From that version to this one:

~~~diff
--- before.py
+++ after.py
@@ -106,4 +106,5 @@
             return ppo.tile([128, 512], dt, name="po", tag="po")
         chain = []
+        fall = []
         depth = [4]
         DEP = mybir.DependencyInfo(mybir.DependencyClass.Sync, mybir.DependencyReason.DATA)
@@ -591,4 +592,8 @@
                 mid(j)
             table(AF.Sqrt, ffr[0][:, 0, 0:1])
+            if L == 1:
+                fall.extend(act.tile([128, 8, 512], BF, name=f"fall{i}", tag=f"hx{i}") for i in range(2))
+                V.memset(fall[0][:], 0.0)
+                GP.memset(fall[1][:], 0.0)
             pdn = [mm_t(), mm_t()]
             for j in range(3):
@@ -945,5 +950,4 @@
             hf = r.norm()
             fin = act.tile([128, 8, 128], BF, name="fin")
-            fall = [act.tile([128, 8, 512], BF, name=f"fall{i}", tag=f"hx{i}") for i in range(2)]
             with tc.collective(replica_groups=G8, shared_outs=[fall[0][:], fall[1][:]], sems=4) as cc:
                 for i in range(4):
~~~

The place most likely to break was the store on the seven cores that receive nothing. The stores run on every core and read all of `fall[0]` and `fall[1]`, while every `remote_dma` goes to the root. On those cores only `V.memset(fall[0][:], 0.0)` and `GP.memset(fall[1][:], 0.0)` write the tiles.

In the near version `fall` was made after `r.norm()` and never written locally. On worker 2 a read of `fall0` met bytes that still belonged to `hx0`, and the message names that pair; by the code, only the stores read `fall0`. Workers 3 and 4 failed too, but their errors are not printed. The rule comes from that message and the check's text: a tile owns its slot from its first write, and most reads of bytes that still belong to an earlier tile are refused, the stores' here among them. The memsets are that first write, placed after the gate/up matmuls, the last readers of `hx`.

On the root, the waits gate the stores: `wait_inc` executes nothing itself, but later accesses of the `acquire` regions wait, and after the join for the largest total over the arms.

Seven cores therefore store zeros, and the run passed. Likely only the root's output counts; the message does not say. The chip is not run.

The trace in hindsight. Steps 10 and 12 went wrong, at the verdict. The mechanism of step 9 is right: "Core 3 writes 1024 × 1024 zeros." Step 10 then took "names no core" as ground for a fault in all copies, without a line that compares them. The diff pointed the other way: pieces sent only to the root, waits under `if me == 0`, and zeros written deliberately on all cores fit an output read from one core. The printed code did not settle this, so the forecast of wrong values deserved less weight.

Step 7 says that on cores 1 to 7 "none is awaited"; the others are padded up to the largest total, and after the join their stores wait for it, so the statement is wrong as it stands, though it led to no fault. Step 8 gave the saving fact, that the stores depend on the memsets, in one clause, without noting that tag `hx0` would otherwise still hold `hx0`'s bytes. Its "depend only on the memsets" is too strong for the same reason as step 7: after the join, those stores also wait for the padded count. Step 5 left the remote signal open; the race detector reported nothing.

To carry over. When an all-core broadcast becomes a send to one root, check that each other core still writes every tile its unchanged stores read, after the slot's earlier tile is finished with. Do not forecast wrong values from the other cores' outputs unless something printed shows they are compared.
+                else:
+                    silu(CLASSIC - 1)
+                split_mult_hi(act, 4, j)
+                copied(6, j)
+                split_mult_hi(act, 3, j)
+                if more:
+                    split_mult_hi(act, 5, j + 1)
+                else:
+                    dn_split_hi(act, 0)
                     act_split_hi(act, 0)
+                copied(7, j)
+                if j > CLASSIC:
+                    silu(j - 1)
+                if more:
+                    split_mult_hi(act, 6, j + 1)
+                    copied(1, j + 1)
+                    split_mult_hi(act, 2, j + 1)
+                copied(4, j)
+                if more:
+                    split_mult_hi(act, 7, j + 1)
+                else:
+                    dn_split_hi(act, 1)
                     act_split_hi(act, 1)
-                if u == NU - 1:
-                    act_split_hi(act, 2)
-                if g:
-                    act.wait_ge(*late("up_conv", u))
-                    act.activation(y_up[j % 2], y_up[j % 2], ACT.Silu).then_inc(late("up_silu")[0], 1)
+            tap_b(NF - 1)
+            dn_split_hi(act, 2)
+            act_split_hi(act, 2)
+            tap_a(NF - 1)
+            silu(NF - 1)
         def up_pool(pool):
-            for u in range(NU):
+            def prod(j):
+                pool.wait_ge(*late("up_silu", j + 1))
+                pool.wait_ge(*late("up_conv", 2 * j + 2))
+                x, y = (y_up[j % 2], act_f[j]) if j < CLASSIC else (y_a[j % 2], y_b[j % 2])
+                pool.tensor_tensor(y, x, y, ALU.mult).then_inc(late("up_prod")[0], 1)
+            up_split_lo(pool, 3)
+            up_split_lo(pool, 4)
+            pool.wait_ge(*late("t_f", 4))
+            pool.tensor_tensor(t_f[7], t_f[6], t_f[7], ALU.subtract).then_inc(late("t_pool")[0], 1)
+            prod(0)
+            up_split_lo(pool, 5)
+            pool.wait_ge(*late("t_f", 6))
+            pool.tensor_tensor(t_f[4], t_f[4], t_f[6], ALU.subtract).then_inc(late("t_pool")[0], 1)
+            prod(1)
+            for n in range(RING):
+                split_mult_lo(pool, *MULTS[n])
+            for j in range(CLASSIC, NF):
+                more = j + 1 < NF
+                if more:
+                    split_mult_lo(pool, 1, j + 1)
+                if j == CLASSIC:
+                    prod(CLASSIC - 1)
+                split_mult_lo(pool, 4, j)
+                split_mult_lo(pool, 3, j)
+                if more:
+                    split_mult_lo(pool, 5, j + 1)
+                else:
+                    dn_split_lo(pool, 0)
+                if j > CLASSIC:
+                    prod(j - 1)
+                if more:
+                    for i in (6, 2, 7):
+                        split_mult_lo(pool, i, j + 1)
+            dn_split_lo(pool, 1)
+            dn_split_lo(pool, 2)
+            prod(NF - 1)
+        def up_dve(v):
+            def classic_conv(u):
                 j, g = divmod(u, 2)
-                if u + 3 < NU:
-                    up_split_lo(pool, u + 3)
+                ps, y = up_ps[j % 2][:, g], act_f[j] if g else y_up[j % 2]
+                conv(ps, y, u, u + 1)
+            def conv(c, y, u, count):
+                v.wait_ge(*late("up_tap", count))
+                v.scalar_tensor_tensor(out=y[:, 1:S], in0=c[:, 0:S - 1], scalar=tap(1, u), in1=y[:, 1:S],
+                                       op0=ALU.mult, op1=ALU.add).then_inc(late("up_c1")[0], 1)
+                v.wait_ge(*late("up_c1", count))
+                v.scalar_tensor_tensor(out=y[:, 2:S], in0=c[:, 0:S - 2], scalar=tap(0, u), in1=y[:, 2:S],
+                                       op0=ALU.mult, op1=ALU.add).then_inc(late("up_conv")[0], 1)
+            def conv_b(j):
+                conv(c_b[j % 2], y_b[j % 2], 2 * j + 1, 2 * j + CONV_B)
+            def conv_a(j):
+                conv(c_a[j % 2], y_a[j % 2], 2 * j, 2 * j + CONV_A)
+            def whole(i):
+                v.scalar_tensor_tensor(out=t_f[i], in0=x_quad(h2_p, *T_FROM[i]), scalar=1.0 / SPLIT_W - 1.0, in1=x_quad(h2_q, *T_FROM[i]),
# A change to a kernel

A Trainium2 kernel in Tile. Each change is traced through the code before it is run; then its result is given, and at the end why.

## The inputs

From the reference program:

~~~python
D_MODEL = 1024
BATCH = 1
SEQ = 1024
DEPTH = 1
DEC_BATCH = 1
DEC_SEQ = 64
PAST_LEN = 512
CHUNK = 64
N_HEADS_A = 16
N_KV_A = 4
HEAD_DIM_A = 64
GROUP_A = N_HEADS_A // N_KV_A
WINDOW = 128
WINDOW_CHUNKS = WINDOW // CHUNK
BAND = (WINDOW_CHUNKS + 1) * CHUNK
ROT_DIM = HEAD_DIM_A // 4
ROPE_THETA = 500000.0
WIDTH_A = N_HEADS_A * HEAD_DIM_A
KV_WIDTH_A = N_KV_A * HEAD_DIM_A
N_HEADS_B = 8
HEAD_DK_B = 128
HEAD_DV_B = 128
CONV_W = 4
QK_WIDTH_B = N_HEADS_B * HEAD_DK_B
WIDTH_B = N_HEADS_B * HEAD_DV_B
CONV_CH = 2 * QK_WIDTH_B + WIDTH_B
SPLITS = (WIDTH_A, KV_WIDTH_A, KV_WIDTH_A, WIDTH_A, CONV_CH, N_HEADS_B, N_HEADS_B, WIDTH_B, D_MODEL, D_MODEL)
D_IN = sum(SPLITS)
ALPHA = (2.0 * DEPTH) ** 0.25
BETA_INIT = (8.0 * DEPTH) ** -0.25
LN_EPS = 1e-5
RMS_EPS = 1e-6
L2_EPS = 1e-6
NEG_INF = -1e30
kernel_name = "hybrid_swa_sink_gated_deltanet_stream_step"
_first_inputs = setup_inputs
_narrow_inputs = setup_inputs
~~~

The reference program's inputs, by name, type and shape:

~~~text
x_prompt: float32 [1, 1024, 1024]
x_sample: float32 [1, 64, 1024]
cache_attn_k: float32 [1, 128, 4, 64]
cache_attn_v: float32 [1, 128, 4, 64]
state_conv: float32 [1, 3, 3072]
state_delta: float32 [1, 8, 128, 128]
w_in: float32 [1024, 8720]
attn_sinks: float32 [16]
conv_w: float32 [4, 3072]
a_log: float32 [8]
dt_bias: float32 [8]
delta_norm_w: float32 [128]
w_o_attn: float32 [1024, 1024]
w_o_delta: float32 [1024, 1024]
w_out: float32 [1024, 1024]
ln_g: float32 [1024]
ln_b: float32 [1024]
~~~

• **Assignment**:
Take the line holding "ROT_DIM = HEAD_DIM_A // 4" and all lines after it through the end of the data, and set them down exactly.

• **Answer to this problem**:
ROT_DIM = HEAD_DIM_A // 4
ROPE_THETA = 500000.0
WIDTH_A = N_HEADS_A * HEAD_DIM_A
KV_WIDTH_A = N_KV_A * HEAD_DIM_A
N_HEADS_B = 8
HEAD_DK_B = 128
HEAD_DV_B = 128
CONV_W = 4
QK_WIDTH_B = N_HEADS_B * HEAD_DK_B
WIDTH_B = N_HEADS_B * HEAD_DV_B
CONV_CH = 2 * QK_WIDTH_B + WIDTH_B
SPLITS = (WIDTH_A, KV_WIDTH_A, KV_WIDTH_A, WIDTH_A, CONV_CH, N_HEADS_B, N_HEADS_B, WIDTH_B, D_MODEL, D_MODEL)
D_IN = sum(SPLITS)
ALPHA = (2.0 * DEPTH) ** 0.25
BETA_INIT = (8.0 * DEPTH) ** -0.25
LN_EPS = 1e-5
RMS_EPS = 1e-6
L2_EPS = 1e-6
NEG_INF = -1e30
kernel_name = "hybrid_swa_sink_gated_deltanet_stream_step"
_first_inputs = setup_inputs
_narrow_inputs = setup_inputs
~~~

The reference program's inputs, by name, type and shape:

~~~text
x_prompt: float32 [1, 1024, 1024]
x_sample: float32 [1, 64, 1024]
cache_attn_k: float32 [1, 128, 4, 64]
cache_attn_v: float32 [1, 128, 4, 64]
state_conv: float32 [1, 3, 3072]
state_delta: float32 [1, 8, 128, 128]
w_in: float32 [1024, 8720]
attn_sinks: float32 [16]
conv_w: float32 [4, 3072]
a_log: float32 [8]
dt_bias: float32 [8]
delta_norm_w: float32 [128]
w_o_attn: float32 [1024, 1024]
w_o_delta: float32 [1024, 1024]
w_out: float32 [1024, 1024]
ln_g: float32 [1024]
ln_b: float32 [1024]
~~~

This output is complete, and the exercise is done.